» What is required: Look below for the line containing "13. Weighing. Buffers, slots"; from there, print each line exactly up to and including the line containing "The version read", and stop.

» Data provided:

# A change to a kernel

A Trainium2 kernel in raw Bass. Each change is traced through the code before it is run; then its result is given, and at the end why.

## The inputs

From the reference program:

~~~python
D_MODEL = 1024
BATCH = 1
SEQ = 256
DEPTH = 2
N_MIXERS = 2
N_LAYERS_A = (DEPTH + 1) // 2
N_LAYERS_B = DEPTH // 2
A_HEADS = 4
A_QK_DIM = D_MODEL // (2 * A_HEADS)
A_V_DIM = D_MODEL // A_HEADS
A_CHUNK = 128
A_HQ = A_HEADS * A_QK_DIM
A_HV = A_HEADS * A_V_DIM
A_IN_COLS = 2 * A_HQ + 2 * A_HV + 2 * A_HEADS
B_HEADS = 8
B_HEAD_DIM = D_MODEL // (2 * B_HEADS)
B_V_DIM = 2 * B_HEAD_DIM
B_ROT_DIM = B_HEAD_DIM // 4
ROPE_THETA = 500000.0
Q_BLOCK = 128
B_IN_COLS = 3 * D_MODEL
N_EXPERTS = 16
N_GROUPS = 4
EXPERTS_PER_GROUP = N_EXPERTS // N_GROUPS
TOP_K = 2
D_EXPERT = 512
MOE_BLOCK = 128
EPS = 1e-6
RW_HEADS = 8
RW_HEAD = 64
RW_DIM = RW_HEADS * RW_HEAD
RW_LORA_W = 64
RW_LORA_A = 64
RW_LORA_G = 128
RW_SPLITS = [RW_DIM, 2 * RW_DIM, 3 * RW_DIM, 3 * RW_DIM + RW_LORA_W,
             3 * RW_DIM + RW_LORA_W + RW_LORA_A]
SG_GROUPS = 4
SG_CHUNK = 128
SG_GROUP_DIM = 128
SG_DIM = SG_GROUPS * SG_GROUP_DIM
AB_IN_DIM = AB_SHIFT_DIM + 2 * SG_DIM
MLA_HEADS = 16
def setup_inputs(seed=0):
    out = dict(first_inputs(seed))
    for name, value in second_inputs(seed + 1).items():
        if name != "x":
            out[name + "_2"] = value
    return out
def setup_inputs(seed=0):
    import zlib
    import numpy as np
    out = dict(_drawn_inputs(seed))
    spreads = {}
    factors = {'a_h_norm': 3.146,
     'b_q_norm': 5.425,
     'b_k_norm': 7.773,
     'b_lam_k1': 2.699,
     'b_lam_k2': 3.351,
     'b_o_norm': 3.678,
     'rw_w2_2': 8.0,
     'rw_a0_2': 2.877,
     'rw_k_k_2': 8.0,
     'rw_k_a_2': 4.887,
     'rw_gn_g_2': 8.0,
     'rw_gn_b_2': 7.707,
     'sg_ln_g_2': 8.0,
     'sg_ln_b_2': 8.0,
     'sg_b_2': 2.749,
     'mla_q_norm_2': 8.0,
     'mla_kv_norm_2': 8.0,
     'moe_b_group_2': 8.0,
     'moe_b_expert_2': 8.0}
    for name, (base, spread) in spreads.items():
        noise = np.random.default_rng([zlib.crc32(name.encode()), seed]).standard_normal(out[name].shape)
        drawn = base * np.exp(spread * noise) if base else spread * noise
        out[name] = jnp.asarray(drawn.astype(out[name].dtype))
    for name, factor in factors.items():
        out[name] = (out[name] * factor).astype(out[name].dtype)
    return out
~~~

...

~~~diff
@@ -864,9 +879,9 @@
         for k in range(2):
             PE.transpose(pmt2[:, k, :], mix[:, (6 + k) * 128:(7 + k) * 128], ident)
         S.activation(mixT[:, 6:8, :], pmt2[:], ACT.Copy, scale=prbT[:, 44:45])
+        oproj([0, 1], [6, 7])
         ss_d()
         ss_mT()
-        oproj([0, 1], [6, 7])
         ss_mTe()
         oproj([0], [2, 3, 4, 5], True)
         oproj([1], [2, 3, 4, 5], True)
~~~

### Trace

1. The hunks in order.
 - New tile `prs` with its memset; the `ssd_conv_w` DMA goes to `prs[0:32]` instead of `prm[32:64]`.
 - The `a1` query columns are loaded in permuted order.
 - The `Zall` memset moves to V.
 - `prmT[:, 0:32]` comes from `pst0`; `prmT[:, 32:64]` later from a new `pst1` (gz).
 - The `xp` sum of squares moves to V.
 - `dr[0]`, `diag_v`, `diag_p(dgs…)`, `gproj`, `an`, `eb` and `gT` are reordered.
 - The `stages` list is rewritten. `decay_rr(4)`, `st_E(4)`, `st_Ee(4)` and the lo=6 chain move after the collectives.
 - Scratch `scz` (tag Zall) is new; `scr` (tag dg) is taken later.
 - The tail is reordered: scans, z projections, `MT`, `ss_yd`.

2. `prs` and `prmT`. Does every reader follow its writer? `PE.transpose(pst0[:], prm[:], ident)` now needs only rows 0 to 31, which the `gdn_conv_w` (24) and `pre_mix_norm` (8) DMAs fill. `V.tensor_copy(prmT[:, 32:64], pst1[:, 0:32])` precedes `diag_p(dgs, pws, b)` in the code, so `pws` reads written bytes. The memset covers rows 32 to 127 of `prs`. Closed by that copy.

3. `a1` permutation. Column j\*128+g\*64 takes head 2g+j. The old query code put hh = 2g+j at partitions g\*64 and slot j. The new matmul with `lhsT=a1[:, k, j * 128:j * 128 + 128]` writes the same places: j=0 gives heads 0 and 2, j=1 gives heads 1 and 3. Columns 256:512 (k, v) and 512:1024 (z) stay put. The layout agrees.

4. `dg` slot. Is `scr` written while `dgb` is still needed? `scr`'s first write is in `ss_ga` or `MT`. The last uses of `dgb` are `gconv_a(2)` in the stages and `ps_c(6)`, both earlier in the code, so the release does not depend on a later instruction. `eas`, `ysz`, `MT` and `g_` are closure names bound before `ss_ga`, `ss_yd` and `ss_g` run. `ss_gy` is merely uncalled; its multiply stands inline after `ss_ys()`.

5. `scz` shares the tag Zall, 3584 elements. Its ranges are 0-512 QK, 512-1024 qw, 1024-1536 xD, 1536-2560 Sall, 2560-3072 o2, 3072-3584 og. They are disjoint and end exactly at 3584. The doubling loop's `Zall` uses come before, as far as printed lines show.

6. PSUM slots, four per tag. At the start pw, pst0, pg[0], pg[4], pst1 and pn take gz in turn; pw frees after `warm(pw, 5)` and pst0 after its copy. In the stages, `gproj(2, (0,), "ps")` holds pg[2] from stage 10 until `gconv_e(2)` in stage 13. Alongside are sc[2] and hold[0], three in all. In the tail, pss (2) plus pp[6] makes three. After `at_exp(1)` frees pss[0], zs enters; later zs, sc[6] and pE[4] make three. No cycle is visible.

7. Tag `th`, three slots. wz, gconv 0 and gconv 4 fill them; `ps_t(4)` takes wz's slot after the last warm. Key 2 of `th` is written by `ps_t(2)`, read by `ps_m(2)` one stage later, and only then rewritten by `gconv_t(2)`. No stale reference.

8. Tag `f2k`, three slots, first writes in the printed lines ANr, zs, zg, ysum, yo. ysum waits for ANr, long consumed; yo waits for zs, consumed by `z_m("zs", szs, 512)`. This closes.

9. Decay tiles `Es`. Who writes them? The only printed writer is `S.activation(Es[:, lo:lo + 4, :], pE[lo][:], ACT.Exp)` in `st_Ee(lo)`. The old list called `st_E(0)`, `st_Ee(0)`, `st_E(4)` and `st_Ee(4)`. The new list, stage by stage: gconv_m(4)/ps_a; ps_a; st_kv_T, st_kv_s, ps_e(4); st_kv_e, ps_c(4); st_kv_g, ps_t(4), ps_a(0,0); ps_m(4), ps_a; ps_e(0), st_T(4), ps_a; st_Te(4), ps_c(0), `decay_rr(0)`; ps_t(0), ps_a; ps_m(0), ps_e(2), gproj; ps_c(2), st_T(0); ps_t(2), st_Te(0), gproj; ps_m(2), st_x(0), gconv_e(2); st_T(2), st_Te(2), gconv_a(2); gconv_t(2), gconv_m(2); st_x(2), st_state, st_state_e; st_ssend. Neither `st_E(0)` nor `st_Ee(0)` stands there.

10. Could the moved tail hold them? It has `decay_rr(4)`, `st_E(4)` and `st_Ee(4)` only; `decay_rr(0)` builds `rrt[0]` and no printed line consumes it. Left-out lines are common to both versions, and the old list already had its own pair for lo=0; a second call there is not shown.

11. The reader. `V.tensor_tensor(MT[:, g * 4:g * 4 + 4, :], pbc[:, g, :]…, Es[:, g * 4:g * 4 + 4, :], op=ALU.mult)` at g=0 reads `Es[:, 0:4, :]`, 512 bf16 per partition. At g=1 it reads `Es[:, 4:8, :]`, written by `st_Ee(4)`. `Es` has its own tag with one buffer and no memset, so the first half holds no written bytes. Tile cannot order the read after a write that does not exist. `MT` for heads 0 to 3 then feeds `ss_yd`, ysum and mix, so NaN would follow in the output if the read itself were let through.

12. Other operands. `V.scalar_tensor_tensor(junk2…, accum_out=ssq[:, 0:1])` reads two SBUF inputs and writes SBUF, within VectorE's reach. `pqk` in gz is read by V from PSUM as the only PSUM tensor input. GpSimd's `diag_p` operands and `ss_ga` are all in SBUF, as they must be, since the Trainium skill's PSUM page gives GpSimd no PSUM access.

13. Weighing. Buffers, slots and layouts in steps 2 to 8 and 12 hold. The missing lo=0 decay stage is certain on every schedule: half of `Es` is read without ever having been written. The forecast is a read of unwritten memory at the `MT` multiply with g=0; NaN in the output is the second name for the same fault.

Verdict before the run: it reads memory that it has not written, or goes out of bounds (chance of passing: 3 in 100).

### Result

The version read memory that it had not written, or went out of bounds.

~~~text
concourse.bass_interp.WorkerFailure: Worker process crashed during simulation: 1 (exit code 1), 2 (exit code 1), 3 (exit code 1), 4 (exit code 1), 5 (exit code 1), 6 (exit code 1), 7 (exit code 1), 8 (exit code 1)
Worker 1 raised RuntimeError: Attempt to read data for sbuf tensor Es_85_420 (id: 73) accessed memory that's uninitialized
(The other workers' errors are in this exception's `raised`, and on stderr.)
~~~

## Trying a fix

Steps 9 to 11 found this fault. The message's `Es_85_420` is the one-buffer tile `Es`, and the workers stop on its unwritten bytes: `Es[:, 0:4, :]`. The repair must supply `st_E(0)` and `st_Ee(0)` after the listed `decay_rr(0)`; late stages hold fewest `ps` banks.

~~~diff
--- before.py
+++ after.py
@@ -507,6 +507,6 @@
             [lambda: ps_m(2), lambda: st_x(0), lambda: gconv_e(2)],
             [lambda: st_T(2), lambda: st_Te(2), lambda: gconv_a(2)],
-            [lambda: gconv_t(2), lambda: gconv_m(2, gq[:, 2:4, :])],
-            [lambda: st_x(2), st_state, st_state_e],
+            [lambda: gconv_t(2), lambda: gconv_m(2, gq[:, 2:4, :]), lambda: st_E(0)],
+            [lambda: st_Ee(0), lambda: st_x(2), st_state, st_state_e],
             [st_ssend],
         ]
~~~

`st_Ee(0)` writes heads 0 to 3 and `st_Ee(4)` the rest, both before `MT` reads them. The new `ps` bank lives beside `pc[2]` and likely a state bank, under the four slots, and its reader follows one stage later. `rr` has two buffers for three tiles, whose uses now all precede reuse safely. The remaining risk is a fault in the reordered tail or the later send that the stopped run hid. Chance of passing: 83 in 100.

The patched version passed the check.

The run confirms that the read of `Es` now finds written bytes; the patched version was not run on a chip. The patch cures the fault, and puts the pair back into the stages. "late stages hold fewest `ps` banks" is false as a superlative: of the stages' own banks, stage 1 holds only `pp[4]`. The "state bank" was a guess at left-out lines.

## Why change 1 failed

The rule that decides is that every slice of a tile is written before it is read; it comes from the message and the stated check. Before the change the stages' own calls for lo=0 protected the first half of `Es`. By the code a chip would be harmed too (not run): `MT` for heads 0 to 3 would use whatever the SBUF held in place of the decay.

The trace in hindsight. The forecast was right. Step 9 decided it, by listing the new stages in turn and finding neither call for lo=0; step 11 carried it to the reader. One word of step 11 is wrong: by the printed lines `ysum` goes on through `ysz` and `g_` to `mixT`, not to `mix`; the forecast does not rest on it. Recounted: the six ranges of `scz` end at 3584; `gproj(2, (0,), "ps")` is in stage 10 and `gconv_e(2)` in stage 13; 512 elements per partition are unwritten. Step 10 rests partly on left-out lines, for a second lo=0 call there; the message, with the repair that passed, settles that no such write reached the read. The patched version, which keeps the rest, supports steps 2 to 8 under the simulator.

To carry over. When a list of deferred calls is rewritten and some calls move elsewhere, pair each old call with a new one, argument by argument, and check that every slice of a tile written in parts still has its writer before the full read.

...

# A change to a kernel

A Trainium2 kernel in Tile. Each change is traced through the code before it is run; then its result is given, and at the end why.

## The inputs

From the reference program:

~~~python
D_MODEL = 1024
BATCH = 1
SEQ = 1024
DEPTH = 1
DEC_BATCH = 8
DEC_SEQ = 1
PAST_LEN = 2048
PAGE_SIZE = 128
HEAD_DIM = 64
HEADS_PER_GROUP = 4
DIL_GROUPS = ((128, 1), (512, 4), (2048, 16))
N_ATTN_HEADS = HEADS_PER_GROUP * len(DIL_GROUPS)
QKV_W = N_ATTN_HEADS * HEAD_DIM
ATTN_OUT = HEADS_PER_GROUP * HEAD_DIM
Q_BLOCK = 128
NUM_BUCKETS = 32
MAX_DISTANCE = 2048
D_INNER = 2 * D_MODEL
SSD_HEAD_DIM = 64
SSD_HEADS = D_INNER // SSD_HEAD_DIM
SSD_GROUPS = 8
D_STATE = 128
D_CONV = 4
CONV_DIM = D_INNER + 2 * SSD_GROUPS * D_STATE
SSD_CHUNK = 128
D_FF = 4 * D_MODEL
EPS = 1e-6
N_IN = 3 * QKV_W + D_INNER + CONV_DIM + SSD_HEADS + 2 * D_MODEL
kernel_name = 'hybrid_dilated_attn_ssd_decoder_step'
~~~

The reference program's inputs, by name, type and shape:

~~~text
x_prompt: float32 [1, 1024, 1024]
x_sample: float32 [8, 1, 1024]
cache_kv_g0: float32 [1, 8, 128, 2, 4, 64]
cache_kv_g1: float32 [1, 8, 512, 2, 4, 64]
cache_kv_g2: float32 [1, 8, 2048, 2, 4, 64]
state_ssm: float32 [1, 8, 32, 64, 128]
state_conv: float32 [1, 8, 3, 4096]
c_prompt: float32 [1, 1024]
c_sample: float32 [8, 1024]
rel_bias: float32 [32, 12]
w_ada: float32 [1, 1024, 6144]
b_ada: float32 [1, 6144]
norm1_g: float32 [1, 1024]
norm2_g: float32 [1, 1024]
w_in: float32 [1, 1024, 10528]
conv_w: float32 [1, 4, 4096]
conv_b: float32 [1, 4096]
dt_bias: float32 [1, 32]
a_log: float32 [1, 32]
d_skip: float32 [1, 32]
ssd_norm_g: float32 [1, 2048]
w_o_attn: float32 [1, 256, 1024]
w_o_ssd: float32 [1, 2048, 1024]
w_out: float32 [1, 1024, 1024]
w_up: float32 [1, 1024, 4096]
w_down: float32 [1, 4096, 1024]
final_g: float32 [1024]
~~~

» Your response:
13. Weighing. Buffers, slots and layouts in steps 2 to 8 and 12 hold. The missing lo=0 decay stage is certain on every schedule: half of `Es` is read without ever having been written. The forecast is a read of unwritten memory at the `MT` multiply with g=0; NaN in the output is the second name for the same fault.

Verdict before the run: it reads memory that it has not written, or goes out of bounds (chance of passing: 3 in 100).

### Result

The version read memory that it had not written, or went out of bounds.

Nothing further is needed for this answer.